• WHAT TO PRODUCE:
Whenever a line in the entries includes the word "GROUP", copy that line out.

• DATASET EXCERPTS:
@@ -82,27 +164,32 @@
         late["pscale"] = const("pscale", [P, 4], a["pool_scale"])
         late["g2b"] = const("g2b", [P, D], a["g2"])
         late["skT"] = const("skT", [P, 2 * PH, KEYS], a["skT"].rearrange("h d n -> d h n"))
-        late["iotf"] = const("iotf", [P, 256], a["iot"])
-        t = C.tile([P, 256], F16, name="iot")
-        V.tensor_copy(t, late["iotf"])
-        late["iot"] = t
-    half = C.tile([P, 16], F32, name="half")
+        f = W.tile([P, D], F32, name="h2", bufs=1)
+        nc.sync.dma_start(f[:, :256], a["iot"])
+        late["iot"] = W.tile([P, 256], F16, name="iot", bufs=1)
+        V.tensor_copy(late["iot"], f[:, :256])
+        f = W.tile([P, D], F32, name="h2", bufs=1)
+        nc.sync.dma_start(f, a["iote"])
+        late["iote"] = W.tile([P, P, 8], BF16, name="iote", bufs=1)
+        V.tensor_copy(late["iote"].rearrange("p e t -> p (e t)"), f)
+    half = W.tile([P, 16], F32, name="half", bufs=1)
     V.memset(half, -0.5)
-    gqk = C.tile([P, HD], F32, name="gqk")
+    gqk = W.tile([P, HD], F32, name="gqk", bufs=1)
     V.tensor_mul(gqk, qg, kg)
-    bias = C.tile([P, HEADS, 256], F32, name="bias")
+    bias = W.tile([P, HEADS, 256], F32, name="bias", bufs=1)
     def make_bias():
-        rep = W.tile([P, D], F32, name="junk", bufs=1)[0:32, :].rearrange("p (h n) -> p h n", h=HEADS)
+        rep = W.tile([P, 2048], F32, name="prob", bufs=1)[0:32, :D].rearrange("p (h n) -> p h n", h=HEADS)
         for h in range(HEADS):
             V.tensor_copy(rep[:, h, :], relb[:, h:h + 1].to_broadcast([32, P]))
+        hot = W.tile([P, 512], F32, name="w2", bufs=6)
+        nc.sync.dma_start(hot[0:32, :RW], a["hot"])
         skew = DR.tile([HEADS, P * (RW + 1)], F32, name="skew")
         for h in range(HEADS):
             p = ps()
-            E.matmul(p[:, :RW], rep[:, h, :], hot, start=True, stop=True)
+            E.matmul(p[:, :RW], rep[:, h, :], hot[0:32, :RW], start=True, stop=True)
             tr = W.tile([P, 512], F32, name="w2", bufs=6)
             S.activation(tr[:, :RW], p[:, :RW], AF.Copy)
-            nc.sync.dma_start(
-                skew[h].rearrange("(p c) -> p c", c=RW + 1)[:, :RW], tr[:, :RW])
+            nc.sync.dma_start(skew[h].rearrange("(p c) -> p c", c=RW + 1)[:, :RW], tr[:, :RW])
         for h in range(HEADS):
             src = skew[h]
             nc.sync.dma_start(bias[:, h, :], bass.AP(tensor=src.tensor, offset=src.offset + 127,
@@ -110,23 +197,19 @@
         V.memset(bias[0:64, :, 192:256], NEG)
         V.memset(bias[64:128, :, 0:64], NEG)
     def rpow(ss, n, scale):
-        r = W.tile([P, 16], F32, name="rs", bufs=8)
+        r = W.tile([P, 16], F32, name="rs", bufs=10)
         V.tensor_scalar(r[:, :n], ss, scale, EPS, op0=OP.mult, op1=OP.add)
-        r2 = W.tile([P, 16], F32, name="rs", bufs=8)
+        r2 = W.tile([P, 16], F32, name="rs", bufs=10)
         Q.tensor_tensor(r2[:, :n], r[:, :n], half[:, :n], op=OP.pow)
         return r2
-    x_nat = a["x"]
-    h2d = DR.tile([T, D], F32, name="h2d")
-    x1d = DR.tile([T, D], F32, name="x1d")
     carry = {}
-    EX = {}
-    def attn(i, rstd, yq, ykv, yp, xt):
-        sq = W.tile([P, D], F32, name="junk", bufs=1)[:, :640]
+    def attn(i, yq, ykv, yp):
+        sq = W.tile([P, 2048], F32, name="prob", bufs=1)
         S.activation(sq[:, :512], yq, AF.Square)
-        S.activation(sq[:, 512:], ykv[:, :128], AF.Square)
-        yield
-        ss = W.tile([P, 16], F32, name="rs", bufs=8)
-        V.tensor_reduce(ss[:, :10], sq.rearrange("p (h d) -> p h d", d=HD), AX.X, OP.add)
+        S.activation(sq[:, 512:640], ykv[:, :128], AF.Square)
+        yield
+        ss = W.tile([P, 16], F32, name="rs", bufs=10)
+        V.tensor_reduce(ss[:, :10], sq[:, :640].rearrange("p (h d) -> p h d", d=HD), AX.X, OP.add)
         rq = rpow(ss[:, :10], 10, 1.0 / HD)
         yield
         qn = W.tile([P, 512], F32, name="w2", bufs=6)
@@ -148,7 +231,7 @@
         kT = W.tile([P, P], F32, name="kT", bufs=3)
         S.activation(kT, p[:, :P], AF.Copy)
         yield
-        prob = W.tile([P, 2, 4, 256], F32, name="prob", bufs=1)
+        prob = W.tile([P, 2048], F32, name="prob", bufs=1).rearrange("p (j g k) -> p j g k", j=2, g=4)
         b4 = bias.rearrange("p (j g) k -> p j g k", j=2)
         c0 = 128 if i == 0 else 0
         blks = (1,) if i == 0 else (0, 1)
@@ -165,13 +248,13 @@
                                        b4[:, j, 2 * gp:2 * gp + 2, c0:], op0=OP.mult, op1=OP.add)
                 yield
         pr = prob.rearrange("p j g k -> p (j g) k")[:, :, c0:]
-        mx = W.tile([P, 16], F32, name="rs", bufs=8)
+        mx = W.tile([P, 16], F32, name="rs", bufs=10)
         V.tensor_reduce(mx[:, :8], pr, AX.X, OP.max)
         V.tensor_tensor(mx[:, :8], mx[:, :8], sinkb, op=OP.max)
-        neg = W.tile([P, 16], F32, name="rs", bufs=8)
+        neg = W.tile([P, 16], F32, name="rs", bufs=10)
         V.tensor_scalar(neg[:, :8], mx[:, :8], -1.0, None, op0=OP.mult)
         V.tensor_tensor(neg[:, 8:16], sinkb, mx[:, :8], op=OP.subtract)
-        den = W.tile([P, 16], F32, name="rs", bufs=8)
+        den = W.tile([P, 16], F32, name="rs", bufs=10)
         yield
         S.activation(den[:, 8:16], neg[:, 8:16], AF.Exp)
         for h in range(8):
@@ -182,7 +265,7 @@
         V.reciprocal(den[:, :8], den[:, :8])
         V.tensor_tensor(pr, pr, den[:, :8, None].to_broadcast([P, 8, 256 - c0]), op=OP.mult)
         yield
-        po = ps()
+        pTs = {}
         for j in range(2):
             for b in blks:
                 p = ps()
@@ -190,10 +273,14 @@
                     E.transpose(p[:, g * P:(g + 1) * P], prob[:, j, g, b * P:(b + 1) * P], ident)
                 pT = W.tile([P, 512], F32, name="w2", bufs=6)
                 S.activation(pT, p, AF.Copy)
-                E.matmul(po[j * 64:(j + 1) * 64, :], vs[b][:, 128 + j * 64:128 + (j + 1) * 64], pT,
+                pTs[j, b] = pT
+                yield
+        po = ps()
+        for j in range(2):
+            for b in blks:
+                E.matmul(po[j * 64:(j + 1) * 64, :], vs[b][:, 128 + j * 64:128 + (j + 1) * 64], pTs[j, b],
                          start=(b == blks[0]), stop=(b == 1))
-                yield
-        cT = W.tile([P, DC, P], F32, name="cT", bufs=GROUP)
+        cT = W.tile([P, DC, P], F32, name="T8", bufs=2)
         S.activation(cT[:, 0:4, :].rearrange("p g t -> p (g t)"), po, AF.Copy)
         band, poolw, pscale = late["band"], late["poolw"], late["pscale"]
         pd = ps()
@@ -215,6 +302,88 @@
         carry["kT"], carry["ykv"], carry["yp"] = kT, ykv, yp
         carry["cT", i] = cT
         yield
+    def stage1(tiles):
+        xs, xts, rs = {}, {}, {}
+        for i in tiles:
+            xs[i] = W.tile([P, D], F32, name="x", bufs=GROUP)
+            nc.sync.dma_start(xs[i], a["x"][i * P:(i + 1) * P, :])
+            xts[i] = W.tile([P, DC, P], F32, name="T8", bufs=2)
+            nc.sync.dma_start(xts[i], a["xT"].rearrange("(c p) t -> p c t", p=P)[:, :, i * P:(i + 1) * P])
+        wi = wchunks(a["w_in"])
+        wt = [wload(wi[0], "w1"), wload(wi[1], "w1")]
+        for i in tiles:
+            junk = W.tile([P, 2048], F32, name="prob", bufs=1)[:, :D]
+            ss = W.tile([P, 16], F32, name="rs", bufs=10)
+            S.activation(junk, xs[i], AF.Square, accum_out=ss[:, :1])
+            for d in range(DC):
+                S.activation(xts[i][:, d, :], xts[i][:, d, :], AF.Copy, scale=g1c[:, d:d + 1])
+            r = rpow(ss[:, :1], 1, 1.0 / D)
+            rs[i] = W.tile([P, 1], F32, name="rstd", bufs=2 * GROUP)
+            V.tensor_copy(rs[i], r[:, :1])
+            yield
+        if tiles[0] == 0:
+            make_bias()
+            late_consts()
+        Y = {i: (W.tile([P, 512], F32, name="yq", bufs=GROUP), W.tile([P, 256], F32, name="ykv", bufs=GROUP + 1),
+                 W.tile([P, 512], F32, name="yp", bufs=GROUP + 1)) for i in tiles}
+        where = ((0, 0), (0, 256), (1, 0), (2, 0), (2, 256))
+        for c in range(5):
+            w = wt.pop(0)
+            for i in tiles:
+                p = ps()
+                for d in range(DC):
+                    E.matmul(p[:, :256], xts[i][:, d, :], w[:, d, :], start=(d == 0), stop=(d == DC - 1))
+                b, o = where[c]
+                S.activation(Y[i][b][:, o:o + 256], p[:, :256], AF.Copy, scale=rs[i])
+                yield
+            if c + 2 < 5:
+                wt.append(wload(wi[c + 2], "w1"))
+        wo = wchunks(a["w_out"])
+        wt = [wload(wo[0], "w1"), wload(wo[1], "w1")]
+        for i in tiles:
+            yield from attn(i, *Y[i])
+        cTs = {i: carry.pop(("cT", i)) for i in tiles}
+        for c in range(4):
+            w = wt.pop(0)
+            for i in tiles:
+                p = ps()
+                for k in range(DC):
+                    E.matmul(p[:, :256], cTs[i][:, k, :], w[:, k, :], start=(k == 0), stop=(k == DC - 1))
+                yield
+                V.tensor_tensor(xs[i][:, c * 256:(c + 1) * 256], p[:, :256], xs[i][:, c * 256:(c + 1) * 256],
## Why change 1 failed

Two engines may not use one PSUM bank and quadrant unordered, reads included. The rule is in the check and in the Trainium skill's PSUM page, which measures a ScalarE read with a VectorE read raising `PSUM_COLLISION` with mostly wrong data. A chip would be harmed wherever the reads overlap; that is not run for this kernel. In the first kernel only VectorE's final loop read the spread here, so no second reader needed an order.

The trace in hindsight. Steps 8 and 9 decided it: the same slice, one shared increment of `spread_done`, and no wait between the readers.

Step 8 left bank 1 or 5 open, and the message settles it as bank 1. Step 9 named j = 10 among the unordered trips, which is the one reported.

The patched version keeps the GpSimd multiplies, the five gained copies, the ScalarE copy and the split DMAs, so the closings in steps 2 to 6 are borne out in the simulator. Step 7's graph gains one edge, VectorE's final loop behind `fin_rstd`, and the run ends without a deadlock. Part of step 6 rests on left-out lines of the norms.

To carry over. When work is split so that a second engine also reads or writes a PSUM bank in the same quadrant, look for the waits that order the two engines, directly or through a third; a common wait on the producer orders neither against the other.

• EXERCISE ANSWER:
-        cT = W.tile([P, DC, P], F32, name="cT", bufs=GROUP)
+            xs[i] = W.tile([P, D], F32, name="x", bufs=GROUP)
+            rs[i] = W.tile([P, 1], F32, name="rstd", bufs=2 * GROUP)
+        Y = {i: (W.tile([P, 512], F32, name="yq", bufs=GROUP), W.tile([P, 256], F32, name="ykv", bufs=GROUP + 1),
+                 W.tile([P, 512], F32, name="yp", bufs=GROUP + 1)) for i in tiles}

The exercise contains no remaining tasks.